- Exercise objective: From the data below, set down exactly the lines between the one holding "in slot 22." and the one holding "- The Trainium", inclusive, and no others.

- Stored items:
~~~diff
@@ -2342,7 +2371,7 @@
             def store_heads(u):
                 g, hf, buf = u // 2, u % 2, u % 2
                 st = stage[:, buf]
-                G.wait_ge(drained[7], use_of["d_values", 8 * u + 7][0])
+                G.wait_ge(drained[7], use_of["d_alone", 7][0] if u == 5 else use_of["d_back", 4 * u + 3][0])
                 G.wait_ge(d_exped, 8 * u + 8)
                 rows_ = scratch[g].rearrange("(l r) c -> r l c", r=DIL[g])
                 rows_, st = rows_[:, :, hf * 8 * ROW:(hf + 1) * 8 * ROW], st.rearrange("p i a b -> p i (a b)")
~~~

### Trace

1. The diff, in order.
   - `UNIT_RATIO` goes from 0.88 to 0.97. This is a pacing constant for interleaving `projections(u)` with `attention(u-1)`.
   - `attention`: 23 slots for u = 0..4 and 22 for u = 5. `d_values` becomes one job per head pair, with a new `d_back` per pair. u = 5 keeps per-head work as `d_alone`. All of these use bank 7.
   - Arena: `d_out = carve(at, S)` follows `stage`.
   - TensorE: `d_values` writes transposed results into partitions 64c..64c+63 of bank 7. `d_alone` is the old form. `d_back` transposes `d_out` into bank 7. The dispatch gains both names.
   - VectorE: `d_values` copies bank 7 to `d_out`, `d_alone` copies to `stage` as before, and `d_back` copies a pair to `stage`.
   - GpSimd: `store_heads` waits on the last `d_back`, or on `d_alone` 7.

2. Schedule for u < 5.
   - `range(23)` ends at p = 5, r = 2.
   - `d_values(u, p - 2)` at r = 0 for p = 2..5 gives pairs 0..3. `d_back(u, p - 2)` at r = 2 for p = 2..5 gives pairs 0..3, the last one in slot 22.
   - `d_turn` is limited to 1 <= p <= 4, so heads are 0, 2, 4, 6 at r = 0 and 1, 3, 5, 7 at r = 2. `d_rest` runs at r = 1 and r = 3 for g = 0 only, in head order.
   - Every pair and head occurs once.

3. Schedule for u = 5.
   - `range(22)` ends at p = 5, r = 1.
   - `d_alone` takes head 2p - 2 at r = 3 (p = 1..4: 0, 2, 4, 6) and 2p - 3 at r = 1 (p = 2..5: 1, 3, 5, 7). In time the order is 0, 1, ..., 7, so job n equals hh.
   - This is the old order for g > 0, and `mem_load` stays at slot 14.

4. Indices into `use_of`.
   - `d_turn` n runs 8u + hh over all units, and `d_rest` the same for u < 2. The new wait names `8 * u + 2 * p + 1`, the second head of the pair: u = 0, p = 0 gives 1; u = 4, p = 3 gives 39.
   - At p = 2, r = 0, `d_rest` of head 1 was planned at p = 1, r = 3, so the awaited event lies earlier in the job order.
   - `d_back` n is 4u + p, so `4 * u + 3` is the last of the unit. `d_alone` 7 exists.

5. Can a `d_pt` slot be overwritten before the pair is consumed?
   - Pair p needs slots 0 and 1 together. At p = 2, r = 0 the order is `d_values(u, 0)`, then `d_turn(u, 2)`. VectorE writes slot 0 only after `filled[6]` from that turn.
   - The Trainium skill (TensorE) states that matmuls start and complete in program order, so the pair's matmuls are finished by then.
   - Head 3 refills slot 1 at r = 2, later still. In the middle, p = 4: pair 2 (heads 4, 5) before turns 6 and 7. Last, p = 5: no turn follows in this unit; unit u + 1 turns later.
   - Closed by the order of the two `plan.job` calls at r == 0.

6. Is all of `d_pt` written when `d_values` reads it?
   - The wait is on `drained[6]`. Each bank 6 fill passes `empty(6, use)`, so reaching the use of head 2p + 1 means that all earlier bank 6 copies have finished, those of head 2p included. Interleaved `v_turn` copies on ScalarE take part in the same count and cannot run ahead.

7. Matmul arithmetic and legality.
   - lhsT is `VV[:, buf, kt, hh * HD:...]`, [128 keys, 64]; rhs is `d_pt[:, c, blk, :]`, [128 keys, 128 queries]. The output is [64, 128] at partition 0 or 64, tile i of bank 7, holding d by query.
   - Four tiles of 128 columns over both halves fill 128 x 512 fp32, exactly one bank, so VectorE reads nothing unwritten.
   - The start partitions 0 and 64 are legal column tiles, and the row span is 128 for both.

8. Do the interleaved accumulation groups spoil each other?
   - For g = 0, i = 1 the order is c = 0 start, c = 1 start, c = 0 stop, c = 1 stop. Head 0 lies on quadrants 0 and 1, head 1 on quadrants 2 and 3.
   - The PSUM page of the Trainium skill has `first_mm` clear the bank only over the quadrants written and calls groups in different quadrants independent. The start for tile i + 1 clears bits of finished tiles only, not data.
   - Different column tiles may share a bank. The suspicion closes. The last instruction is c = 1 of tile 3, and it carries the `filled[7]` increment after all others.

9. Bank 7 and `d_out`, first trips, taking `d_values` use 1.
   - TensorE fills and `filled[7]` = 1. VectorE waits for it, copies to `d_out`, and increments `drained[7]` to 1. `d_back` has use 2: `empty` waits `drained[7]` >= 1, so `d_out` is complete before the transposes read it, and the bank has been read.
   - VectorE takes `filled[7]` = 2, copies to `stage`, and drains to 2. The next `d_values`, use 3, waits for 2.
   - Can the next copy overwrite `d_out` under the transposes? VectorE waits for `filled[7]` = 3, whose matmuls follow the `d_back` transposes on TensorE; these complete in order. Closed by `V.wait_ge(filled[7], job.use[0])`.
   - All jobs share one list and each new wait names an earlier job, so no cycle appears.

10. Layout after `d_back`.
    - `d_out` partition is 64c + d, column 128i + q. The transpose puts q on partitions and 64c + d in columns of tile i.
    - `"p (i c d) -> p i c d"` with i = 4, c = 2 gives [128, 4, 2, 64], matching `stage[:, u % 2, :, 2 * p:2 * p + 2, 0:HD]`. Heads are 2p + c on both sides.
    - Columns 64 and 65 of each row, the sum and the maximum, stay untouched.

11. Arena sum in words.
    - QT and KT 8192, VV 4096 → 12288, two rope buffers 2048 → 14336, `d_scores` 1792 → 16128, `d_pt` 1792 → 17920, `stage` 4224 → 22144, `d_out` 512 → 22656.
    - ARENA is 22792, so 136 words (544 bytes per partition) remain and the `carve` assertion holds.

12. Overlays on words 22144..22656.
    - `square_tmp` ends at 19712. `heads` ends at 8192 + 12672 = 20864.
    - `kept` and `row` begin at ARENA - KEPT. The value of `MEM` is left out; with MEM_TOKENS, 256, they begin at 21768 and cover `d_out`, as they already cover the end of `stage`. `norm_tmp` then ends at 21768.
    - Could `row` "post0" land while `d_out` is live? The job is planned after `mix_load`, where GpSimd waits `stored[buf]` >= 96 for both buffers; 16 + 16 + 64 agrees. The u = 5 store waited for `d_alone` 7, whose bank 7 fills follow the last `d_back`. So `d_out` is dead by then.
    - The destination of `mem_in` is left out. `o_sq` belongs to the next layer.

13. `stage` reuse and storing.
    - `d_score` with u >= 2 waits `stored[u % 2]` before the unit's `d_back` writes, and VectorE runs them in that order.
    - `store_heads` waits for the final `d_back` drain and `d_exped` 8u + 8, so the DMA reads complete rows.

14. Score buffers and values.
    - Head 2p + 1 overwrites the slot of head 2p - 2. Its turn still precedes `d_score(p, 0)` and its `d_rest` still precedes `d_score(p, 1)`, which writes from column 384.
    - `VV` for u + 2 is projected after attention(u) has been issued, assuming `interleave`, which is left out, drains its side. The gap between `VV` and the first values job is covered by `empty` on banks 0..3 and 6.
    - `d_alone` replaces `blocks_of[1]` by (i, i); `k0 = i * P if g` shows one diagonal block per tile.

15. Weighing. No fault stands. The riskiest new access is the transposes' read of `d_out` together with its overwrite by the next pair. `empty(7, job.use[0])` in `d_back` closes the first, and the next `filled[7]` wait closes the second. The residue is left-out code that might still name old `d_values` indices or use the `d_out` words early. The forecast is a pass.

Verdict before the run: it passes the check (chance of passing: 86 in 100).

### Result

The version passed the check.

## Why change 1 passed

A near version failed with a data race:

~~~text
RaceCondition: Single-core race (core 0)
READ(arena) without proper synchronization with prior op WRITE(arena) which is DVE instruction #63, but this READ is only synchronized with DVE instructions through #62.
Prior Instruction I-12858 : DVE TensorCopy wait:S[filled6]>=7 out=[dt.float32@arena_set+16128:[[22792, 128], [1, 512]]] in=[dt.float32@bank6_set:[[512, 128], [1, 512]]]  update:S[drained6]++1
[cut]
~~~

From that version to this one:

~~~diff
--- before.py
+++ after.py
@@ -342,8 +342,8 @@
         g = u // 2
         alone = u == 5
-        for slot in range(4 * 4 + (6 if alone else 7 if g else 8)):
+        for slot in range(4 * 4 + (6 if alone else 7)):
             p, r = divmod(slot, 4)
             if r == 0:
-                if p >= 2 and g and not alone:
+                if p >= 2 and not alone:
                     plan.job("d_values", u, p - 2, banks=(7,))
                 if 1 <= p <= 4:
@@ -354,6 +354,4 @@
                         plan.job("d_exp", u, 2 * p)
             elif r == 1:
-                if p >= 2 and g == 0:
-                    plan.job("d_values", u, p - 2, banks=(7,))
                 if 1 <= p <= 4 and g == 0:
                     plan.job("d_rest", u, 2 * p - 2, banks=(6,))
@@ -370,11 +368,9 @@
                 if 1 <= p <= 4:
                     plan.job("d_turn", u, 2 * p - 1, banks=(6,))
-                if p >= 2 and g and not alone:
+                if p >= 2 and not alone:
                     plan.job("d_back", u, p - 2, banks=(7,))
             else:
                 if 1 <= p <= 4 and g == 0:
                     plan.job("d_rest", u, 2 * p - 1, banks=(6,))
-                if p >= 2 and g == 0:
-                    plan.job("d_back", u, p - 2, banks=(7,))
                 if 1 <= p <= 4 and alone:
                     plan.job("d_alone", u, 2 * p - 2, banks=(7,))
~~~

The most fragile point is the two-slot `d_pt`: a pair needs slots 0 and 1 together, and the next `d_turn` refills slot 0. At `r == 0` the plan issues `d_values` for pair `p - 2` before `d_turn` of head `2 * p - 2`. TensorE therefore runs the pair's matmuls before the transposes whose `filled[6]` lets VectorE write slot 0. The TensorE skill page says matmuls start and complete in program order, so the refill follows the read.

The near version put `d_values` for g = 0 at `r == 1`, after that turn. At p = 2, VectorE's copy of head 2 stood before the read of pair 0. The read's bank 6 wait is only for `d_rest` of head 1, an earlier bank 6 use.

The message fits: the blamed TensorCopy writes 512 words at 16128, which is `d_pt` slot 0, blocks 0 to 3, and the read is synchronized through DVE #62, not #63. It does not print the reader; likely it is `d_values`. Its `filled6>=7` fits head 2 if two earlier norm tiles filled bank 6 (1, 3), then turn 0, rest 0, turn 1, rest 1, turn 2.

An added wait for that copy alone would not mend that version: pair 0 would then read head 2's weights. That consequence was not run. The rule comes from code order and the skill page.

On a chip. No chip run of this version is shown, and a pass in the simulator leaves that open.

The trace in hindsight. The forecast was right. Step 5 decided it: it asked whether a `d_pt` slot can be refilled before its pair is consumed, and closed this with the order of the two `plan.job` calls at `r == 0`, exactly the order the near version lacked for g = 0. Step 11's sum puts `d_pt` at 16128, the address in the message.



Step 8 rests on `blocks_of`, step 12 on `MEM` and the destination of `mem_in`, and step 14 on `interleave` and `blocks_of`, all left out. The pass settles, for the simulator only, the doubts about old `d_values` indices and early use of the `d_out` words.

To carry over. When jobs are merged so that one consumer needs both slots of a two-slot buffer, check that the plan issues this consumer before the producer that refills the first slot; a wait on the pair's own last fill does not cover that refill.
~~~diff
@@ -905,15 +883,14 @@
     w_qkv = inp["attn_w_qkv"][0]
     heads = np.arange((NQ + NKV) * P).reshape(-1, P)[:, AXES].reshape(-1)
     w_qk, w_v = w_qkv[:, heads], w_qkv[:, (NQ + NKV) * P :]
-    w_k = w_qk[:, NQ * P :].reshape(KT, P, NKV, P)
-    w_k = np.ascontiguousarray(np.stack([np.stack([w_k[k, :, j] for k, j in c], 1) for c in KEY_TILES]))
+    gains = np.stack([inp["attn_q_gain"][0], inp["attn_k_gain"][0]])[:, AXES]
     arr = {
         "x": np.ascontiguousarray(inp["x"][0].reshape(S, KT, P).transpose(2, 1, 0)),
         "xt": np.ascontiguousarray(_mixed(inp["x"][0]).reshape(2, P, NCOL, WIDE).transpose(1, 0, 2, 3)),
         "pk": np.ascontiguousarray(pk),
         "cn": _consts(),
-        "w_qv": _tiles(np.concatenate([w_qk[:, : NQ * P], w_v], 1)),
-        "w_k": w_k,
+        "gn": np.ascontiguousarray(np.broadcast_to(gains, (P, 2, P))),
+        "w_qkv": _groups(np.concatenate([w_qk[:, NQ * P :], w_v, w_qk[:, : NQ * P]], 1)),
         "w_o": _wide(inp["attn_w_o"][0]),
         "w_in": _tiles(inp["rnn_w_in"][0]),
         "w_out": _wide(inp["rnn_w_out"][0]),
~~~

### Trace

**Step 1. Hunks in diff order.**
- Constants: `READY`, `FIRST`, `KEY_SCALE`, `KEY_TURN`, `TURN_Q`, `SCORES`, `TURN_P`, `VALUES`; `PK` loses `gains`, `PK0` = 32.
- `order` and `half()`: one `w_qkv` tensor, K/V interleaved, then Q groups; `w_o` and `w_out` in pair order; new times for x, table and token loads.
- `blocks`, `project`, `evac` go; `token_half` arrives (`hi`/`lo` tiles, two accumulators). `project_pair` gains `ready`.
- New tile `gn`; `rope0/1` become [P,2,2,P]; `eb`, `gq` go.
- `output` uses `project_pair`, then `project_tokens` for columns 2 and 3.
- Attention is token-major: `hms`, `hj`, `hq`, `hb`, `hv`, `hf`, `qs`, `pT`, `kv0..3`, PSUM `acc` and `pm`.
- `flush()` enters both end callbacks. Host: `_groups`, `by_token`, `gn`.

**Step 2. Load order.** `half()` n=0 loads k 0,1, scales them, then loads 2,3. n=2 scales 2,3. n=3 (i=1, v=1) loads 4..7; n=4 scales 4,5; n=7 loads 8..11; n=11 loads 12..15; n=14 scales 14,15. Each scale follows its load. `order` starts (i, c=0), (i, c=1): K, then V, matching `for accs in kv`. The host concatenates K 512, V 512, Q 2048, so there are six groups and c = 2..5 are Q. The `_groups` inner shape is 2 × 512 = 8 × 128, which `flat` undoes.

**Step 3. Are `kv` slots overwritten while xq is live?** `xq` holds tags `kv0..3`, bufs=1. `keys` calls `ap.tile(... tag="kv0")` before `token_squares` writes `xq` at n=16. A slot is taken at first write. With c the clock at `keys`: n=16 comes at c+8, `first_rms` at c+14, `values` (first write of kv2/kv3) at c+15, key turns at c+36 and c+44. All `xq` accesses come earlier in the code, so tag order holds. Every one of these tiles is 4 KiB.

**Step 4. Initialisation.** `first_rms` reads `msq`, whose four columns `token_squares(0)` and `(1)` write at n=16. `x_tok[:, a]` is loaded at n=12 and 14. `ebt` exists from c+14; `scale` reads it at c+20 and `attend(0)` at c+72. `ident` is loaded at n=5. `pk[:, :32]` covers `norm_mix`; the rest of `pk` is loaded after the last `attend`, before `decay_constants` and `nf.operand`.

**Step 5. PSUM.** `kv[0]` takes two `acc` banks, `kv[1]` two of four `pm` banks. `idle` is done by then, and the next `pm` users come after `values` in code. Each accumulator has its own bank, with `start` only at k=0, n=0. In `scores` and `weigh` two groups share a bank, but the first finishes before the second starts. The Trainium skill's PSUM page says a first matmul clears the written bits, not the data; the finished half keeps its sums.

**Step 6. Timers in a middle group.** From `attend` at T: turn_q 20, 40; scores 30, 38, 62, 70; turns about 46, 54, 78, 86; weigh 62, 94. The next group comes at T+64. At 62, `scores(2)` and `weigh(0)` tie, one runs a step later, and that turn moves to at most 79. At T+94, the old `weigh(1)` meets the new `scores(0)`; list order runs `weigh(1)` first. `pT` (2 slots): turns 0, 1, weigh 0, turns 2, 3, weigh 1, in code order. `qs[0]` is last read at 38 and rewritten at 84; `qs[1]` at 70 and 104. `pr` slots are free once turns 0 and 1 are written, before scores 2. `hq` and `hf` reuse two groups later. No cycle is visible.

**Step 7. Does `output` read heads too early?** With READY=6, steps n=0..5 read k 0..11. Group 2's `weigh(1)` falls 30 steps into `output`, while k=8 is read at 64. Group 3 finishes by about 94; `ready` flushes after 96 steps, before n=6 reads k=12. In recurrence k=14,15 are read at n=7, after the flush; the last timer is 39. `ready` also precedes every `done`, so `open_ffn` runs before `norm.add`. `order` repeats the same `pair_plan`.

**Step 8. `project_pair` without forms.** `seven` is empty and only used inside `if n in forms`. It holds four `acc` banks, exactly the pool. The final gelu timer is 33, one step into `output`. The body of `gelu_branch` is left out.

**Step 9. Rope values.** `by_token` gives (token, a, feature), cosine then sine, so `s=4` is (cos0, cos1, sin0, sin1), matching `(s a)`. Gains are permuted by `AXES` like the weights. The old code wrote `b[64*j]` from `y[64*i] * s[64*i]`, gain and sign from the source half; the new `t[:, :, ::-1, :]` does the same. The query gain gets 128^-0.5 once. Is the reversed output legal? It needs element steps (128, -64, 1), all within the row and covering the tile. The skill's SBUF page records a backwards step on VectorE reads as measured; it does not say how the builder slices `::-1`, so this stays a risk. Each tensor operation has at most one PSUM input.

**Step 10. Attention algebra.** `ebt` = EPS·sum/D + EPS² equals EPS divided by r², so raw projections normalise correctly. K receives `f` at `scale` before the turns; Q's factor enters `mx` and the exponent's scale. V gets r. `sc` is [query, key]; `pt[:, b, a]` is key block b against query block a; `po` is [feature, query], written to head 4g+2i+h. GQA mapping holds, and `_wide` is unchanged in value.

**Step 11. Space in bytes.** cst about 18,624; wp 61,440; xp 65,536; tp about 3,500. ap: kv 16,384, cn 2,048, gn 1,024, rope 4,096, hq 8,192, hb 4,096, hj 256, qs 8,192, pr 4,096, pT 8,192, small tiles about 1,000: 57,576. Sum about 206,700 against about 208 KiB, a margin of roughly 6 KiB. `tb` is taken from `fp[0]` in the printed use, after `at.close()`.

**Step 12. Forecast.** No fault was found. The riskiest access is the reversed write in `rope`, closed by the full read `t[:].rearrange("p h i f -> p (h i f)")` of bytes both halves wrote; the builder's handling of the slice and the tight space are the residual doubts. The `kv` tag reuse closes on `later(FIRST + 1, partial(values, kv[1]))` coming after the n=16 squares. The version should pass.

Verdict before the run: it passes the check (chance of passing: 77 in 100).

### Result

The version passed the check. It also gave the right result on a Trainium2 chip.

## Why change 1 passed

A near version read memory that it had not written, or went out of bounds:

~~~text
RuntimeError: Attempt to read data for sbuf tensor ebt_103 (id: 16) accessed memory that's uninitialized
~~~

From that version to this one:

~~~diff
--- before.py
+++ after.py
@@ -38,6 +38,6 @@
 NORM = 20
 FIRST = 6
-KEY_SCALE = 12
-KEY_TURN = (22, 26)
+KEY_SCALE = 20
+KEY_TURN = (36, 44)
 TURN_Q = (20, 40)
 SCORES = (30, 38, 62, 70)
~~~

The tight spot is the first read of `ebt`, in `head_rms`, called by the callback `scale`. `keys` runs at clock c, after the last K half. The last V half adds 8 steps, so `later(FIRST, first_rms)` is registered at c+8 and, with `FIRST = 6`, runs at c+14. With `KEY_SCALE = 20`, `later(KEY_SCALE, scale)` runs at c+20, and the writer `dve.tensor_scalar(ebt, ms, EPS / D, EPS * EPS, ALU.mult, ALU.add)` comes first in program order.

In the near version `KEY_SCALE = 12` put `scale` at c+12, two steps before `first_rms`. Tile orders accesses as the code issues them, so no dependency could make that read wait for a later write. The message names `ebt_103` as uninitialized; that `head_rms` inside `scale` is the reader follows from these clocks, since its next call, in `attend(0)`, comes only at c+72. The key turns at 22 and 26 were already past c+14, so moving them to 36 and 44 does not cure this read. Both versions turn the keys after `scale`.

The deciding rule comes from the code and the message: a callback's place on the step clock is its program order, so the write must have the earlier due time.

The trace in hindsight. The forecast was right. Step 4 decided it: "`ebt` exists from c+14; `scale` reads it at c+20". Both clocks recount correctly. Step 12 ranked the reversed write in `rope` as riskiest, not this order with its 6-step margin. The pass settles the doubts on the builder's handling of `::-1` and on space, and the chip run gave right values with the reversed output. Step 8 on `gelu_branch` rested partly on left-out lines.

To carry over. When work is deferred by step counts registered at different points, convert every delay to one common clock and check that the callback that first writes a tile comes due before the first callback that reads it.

- Answer for this exercise:
   - `d_values(u, p - 2)` at r = 0 for p = 2..5 gives pairs 0..3. `d_back(u, p - 2)` at r = 2 for p = 2..5 gives pairs 0..3, the last one in slot 22.
   - `d_turn` is limited to 1 <= p <= 4, so heads are 0, 2, 4, 6 at r = 0 and 1, 3, 5, 7 at r = 2. `d_rest` runs at r = 1 and r = 3 for g = 0 only, in head order.
   - Every pair and head occurs once.

3. Schedule for u = 5.
   - `range(22)` ends at p = 5, r = 1.
   - `d_alone` takes head 2p - 2 at r = 3 (p = 1..4: 0, 2, 4, 6) and 2p - 3 at r = 1 (p = 2..5: 1, 3, 5, 7). In time the order is 0, 1, ..., 7, so job n equals hh.
   - This is the old order for g > 0, and `mem_load` stays at slot 14.

4. Indices into `use_of`.
   - `d_turn` n runs 8u + hh over all units, and `d_rest` the same for u < 2. The new wait names `8 * u + 2 * p + 1`, the second head of the pair: u = 0, p = 0 gives 1; u = 4, p = 3 gives 39.
   - At p = 2, r = 0, `d_rest` of head 1 was planned at p = 1, r = 3, so the awaited event lies earlier in the job order.
   - `d_back` n is 4u + p, so `4 * u + 3` is the last of the unit. `d_alone` 7 exists.

5. Can a `d_pt` slot be overwritten before the pair is consumed?
   - Pair p needs slots 0 and 1 together. At p = 2, r = 0 the order is `d_values(u, 0)`, then `d_turn(u, 2)`. VectorE writes slot 0 only after `filled[6]` from that turn.
   - The Trainium skill (TensorE) states that matmuls start and complete in program order, so the pair's matmuls are finished by then.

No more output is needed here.